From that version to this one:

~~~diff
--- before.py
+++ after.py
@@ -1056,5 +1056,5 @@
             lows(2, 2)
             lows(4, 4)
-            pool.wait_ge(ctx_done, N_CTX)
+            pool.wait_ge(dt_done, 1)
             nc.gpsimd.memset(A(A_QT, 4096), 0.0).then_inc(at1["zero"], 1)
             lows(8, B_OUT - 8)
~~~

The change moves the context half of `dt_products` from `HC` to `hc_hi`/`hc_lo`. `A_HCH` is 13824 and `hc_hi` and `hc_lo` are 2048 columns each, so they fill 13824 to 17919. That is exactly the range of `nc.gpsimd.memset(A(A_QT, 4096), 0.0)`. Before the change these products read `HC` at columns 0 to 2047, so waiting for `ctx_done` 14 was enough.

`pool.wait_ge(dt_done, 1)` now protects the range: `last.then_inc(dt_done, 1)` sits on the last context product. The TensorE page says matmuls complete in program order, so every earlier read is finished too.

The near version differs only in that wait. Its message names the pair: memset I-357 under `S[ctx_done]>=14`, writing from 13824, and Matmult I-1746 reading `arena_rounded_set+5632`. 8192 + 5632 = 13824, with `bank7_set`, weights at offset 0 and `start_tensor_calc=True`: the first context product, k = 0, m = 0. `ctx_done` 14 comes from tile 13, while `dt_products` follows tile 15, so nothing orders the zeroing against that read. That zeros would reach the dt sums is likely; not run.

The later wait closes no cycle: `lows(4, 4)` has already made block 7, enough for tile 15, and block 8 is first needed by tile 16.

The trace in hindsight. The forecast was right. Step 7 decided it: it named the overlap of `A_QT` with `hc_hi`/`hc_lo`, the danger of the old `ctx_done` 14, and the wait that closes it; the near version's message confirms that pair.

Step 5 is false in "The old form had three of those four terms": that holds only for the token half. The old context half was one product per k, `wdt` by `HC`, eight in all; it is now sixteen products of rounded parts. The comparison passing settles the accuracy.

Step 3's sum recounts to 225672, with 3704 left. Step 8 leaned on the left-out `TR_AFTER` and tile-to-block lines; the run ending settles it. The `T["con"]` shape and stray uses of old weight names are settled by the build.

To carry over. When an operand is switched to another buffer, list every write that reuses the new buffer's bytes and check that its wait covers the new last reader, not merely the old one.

◆ Problem:
Say how many lines of the records include the string "pool"; the number alone is enough.

◆ Output for this exercise:
3